:: DATA FOR ANALYSIS ::
──────────
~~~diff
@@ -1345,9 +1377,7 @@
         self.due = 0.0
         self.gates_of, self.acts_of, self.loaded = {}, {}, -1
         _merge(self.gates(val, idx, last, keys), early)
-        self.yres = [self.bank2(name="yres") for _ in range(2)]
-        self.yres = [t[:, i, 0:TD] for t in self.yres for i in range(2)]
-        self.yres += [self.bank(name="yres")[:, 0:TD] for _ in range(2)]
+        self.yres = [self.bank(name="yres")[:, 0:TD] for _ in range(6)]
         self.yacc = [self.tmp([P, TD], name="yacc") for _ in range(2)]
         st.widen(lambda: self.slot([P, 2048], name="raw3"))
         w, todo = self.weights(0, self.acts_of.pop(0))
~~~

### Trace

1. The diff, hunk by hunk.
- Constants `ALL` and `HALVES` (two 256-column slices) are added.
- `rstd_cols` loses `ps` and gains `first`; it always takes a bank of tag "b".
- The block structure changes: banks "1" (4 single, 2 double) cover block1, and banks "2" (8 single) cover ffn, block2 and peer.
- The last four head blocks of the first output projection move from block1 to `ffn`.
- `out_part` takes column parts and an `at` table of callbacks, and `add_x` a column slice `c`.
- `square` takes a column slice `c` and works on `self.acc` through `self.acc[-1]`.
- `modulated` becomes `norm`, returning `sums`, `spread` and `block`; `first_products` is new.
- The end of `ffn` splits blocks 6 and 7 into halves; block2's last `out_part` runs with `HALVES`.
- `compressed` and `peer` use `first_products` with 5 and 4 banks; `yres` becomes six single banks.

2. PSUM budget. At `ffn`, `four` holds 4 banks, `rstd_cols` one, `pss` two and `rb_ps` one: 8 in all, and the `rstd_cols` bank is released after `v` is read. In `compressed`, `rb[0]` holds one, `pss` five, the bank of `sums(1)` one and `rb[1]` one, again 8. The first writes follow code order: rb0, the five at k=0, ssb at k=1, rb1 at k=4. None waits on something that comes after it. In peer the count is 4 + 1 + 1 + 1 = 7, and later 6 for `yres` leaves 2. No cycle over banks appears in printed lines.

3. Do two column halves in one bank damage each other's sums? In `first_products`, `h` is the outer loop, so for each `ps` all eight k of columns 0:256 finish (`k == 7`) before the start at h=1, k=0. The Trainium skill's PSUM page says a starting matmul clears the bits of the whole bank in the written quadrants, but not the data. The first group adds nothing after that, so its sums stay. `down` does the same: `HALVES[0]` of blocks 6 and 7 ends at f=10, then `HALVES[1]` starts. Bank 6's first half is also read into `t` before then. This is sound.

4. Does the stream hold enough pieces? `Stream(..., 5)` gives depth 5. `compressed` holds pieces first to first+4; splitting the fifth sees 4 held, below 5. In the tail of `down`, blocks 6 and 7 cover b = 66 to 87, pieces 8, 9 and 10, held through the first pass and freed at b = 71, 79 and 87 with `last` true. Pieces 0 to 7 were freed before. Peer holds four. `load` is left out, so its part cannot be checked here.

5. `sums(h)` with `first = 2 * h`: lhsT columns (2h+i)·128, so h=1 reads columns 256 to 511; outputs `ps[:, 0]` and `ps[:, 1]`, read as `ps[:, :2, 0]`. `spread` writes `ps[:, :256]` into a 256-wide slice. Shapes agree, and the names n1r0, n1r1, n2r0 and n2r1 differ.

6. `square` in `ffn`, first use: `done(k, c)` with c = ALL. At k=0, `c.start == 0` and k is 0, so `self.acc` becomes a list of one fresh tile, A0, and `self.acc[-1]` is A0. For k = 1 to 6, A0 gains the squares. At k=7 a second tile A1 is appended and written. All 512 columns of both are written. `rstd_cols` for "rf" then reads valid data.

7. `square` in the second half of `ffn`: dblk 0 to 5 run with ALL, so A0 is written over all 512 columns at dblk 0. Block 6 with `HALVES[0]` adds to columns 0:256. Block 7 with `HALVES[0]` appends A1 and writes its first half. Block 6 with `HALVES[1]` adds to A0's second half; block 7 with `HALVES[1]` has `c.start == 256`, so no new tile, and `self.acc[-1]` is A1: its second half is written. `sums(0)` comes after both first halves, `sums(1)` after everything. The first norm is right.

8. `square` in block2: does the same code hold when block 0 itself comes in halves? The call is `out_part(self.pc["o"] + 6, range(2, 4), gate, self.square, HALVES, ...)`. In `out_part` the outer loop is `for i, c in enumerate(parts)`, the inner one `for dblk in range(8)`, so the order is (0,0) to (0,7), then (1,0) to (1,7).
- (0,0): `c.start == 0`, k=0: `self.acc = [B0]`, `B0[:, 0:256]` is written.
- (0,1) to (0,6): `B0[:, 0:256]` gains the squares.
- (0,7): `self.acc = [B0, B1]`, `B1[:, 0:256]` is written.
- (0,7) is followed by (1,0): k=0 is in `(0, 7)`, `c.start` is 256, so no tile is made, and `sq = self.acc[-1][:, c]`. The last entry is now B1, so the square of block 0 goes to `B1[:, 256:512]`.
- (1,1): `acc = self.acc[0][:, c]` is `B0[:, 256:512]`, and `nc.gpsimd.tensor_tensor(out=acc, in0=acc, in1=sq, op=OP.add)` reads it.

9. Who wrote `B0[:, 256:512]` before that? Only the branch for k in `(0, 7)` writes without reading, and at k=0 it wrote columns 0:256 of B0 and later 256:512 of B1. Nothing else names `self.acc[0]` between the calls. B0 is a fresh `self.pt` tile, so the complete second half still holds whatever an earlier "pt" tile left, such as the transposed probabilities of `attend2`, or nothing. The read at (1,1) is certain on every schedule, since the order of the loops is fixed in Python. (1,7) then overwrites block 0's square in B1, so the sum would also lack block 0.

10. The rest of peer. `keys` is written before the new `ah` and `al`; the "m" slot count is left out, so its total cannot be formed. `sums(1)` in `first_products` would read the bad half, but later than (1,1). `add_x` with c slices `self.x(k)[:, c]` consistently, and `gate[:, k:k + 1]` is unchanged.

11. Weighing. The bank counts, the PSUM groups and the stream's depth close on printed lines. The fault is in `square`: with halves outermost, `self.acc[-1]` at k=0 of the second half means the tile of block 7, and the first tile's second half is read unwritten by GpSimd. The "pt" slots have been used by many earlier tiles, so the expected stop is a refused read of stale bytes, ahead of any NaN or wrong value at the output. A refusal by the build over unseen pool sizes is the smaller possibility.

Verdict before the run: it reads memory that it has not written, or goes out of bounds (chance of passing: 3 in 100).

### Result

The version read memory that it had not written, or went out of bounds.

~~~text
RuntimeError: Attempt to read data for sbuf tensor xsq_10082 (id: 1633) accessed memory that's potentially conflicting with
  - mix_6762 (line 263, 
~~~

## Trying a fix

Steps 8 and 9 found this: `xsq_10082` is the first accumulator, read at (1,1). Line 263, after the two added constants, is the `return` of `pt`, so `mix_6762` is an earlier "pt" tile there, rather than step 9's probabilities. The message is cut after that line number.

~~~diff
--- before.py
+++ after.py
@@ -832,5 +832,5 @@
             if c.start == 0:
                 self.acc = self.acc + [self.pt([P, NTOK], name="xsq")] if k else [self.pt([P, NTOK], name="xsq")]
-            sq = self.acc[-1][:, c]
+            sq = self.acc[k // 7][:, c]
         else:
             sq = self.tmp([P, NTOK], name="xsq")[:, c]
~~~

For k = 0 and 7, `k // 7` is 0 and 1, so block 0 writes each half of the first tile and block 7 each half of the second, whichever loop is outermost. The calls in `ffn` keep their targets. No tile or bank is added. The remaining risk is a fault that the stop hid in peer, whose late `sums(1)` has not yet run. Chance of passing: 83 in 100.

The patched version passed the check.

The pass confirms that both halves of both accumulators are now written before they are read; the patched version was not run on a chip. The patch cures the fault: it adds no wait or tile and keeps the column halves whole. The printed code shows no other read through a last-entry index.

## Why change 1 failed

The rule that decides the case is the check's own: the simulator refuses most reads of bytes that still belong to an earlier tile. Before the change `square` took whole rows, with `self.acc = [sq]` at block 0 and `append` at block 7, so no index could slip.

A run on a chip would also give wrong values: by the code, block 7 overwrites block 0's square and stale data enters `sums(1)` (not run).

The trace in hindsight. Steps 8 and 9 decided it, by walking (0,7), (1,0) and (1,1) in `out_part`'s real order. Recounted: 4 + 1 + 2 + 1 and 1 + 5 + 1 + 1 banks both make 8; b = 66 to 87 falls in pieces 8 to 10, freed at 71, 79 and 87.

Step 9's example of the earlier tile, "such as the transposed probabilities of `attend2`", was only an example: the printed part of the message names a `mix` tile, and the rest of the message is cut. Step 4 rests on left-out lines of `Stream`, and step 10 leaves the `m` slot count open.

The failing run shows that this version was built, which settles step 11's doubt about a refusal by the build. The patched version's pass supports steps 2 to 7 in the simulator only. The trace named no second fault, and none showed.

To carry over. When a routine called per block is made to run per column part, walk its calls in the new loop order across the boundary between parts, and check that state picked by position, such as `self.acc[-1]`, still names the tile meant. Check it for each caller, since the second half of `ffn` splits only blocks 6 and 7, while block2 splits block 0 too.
──────────
:: INSTRUCTIONS TO FOLLOW ::
Looking at the data above, return every line from the one with "takes a column" down to the one with "2. PSUM budget.", exactly and inclusively.

:: SOLUTION FOR THIS TASK ::
- `square` takes a column slice `c` and works on `self.acc` through `self.acc[-1]`.
- `modulated` becomes `norm`, returning `sums`, `spread` and `block`; `first_products` is new.
- The end of `ffn` splits blocks 6 and 7 into halves; block2's last `out_part` runs with `HALVES`.
- `compressed` and `peer` use `first_products` with 5 and 4 banks; `yres` becomes six single banks.

2. PSUM budget. At `ffn`, `four` holds 4 banks, `rstd_cols` one, `pss` two and `rb_ps` one: 8 in all, and the `rstd_cols` bank is released after `v` is read. In `compressed`, `rb[0]` holds one, `pss` five, the bank of `sums(1)` one and `rb[1]` one, again 8. The first writes follow code order: rb0, the five at k=0, ssb at k=1, rb1 at k=4. None waits on something that comes after it. In peer the count is 4 + 1 + 1 + 1 = 7, and later 6 for `yres` leaves 2. No cycle over banks appears in printed lines.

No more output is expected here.